Records from a collection
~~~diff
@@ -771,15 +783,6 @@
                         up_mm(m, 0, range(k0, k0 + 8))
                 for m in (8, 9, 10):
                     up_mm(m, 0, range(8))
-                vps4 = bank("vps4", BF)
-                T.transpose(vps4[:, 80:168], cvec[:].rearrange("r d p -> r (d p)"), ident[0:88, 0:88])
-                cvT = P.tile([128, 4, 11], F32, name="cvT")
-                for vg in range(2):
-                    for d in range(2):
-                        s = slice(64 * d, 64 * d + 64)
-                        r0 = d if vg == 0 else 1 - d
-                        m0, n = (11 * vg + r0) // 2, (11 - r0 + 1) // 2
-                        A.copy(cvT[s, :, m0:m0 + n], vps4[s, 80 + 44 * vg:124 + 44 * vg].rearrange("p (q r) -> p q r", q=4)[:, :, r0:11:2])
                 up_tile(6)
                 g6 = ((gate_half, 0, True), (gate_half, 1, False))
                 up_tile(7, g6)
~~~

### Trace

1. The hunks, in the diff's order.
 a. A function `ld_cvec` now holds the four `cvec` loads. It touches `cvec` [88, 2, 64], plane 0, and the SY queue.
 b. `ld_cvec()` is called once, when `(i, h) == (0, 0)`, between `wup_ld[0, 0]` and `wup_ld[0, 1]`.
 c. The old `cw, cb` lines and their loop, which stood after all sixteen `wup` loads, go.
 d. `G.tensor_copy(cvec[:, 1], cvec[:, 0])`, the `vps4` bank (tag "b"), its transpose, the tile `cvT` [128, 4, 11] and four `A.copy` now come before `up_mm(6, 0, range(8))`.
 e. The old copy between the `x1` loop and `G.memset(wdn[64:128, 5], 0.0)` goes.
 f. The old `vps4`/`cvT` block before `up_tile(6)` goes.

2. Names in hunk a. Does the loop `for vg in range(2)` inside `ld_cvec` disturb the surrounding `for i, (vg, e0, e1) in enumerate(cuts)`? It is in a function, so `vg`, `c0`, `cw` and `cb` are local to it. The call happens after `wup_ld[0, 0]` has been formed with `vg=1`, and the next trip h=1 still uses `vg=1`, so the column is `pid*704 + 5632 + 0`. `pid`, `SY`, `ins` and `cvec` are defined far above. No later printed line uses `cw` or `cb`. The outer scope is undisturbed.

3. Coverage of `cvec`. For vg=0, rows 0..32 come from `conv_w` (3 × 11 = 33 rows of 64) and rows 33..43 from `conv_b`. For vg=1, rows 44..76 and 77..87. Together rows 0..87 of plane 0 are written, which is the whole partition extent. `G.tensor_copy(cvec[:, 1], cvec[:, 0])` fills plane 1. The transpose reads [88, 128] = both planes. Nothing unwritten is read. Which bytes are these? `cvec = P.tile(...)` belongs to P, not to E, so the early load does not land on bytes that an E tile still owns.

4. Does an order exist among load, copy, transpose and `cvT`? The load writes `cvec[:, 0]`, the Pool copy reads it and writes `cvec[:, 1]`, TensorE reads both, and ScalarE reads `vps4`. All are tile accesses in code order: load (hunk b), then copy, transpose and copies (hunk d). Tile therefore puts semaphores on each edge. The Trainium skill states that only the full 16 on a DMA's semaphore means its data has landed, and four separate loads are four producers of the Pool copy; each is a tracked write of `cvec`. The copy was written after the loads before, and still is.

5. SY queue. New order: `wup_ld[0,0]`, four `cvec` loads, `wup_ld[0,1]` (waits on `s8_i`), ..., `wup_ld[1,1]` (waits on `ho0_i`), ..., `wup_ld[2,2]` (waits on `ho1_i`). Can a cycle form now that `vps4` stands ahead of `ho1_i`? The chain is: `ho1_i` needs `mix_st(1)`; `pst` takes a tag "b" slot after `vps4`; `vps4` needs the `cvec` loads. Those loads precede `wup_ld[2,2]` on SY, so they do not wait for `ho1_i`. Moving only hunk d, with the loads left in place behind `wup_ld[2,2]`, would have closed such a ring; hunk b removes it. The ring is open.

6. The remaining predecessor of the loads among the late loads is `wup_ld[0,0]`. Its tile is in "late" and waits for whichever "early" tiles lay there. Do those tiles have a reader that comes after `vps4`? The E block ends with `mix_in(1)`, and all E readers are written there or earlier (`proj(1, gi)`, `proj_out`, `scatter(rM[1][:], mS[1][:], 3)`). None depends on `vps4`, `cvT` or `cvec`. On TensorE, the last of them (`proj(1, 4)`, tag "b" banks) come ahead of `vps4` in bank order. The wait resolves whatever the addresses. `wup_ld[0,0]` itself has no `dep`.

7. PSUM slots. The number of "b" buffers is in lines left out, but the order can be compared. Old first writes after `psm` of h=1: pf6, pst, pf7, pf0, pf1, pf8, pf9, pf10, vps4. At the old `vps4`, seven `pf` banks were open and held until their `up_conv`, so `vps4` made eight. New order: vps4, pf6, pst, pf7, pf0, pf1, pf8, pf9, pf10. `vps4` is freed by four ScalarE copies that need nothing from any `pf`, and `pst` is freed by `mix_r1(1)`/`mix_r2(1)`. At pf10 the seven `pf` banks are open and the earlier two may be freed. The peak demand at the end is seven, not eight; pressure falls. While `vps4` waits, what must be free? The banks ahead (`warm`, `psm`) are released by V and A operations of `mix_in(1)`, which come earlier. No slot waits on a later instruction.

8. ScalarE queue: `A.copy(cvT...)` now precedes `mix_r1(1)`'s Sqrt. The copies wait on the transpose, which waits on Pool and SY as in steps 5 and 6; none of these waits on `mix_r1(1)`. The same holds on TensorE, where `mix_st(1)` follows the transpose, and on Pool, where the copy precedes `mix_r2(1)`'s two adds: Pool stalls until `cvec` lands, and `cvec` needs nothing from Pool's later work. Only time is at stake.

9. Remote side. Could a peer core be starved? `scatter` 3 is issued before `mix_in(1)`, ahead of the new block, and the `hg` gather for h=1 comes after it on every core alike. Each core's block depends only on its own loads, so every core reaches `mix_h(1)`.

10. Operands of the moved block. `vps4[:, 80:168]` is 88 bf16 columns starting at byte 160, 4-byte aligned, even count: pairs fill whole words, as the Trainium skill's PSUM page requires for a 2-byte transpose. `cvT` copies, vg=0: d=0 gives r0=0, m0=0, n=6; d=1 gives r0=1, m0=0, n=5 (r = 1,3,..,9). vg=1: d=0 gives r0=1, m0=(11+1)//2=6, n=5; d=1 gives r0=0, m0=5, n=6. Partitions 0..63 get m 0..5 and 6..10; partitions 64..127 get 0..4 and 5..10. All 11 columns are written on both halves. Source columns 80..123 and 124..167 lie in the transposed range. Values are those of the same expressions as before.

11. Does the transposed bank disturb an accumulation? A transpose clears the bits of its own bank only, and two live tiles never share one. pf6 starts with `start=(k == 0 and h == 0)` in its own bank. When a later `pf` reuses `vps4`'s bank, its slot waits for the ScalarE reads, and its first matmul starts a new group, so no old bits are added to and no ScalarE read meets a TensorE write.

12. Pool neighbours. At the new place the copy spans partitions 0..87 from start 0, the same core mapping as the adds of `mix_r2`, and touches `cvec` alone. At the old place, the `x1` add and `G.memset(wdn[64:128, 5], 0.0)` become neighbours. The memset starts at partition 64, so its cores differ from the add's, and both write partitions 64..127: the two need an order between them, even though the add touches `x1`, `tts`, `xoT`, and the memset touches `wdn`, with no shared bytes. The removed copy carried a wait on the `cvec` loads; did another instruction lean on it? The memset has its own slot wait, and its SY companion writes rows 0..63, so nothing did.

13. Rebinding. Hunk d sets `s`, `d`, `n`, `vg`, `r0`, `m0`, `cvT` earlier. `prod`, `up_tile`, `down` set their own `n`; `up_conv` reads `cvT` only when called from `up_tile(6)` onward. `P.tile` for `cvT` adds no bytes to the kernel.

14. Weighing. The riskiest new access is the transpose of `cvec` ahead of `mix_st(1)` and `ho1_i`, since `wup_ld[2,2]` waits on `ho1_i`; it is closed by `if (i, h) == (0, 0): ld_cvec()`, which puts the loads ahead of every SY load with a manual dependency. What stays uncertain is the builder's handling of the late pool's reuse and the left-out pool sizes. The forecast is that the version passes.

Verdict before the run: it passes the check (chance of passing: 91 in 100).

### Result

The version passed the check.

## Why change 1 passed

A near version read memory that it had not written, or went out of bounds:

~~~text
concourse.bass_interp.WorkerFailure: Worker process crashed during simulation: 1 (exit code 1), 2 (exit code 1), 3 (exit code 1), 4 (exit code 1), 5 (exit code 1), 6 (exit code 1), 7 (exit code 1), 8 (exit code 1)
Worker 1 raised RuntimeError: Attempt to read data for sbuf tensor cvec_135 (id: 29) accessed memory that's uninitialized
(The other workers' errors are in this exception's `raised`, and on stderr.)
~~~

Directions -> Check the records above line by line and tally those holding the string "place". Answer with the number only.

Reply to the task -> 2